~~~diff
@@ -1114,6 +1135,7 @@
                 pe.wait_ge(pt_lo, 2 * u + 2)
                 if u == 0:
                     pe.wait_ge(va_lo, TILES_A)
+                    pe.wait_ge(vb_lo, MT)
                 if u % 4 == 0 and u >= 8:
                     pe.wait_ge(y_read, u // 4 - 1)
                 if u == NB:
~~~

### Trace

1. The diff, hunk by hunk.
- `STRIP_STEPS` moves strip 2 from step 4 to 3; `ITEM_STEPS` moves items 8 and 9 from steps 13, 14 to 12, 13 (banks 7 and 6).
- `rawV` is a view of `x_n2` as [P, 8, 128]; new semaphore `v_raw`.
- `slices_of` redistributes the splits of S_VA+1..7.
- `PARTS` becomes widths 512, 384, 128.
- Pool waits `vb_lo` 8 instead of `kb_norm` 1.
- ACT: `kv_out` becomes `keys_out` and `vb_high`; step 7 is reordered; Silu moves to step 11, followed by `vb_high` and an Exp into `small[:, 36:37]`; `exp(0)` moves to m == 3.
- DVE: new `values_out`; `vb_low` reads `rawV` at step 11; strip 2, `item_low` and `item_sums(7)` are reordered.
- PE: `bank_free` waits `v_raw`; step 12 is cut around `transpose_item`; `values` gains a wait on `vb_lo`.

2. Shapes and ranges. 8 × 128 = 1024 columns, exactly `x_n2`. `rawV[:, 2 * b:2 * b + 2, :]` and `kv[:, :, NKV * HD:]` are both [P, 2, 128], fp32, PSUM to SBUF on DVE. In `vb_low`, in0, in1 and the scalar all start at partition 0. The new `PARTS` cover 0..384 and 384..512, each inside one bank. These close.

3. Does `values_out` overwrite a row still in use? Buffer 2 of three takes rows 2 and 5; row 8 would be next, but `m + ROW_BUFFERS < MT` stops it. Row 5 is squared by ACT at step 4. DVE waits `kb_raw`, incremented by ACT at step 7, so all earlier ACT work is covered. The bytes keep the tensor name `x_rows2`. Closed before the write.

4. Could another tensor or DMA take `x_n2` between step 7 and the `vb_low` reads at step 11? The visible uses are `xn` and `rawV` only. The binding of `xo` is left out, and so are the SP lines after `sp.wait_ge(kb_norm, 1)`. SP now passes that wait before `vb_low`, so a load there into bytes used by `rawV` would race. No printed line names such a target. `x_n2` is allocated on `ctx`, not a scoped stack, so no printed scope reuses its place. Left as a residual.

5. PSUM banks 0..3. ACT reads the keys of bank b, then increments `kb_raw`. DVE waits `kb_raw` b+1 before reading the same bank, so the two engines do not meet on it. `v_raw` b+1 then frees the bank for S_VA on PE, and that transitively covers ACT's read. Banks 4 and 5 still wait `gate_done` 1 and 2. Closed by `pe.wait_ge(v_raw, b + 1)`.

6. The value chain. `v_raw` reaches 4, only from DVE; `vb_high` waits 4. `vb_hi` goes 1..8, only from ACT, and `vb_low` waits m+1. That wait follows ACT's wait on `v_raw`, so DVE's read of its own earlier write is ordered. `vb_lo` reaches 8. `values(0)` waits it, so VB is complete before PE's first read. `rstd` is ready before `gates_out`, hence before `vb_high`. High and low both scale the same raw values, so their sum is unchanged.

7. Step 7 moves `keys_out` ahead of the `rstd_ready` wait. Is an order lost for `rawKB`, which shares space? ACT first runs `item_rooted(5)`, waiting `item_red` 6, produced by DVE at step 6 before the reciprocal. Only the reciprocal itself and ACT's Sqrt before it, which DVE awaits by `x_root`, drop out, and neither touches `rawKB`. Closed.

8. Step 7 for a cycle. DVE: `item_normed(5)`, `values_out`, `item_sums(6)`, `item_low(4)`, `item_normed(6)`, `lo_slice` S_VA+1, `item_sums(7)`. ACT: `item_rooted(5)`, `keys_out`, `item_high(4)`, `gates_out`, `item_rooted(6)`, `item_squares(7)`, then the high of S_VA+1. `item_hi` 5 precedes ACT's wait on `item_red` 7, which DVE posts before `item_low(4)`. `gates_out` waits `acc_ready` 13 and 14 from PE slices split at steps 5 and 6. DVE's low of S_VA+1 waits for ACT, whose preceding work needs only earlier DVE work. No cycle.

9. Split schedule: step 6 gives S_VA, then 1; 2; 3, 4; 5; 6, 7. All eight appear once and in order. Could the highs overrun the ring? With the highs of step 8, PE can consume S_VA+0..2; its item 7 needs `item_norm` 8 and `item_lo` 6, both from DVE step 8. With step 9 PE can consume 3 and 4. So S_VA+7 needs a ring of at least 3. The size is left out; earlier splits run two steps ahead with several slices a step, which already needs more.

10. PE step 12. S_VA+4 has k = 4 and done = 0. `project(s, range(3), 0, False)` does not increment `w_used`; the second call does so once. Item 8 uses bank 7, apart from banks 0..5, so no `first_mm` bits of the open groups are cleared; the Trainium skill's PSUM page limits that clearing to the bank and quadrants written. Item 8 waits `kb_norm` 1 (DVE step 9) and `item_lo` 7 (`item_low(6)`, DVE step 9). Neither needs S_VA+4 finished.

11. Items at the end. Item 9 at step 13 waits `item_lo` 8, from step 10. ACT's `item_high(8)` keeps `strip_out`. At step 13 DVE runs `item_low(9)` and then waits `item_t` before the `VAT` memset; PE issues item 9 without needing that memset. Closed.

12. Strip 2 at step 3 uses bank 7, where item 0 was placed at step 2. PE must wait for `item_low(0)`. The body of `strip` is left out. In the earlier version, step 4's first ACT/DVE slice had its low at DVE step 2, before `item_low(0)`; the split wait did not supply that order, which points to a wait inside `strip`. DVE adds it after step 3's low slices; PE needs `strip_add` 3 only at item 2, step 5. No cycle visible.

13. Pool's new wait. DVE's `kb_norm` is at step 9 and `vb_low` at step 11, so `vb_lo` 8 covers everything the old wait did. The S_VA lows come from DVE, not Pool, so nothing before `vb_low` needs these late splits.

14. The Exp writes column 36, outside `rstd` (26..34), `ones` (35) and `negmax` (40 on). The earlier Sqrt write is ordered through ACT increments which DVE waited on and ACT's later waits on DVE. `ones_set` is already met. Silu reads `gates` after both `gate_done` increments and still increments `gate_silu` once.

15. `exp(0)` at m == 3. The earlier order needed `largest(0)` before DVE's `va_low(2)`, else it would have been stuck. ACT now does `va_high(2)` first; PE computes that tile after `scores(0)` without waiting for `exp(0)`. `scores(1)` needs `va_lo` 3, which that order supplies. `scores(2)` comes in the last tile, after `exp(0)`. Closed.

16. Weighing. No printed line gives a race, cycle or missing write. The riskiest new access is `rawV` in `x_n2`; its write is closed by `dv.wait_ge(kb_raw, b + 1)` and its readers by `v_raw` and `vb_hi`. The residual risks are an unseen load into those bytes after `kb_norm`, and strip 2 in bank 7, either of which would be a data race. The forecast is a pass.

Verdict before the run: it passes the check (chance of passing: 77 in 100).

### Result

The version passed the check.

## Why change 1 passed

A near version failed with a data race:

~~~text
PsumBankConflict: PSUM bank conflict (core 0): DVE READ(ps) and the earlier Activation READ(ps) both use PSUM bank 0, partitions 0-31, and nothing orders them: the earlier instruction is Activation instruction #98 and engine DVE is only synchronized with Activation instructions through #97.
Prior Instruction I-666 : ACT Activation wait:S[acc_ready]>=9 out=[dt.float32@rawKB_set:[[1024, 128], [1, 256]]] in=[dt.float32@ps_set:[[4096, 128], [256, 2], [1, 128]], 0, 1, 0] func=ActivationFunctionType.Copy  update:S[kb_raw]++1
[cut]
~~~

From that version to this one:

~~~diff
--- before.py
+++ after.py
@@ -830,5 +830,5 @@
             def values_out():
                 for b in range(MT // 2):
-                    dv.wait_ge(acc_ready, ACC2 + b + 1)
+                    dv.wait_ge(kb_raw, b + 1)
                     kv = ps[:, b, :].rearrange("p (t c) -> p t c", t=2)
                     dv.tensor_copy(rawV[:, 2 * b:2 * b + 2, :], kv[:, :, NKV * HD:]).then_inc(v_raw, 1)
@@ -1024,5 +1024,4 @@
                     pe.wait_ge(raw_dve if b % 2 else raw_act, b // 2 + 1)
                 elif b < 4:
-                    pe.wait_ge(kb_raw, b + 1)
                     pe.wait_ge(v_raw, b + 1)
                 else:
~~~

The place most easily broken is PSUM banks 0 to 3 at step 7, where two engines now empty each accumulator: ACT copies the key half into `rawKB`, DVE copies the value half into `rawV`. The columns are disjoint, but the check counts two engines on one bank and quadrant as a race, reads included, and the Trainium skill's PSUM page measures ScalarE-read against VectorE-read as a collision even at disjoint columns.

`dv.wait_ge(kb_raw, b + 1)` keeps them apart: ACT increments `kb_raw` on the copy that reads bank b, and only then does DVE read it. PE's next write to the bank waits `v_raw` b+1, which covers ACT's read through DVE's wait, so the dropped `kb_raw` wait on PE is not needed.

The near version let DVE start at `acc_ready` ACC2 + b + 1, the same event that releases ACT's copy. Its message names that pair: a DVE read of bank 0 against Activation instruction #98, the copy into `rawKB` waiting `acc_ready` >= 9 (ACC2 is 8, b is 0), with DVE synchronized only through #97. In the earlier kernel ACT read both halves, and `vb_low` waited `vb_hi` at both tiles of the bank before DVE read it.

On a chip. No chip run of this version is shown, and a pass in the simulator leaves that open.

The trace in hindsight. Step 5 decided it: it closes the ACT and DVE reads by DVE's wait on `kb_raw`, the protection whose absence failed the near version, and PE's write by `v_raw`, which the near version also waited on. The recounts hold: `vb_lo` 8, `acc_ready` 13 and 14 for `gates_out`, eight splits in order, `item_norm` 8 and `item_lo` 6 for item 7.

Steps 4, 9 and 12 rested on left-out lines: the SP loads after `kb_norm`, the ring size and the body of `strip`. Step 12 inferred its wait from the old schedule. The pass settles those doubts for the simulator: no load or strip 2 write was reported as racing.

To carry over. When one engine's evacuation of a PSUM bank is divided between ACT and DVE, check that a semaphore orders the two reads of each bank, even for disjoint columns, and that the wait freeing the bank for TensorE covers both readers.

◆ ◆ ◆ ◆ ◆ ◆ ◆

How to complete this task
Give back, unchanged, the run of lines in the listing above that begins at the line containing "- Pool waits" and ends at the line containing "is cut around", both included.

Answer to this problem
- Pool waits `vb_lo` 8 instead of `kb_norm` 1.
- ACT: `kv_out` becomes `keys_out` and `vb_high`; step 7 is reordered; Silu moves to step 11, followed by `vb_high` and an Exp into `small[:, 36:37]`; `exp(0)` moves to m == 3.
- DVE: new `values_out`; `vb_low` reads `rawV` at step 11; strip 2, `item_low` and `item_sums(7)` are reordered.
- PE: `bank_free` waits `v_raw`; step 12 is cut around `transpose_item`; `values` gains a wait on `vb_lo`.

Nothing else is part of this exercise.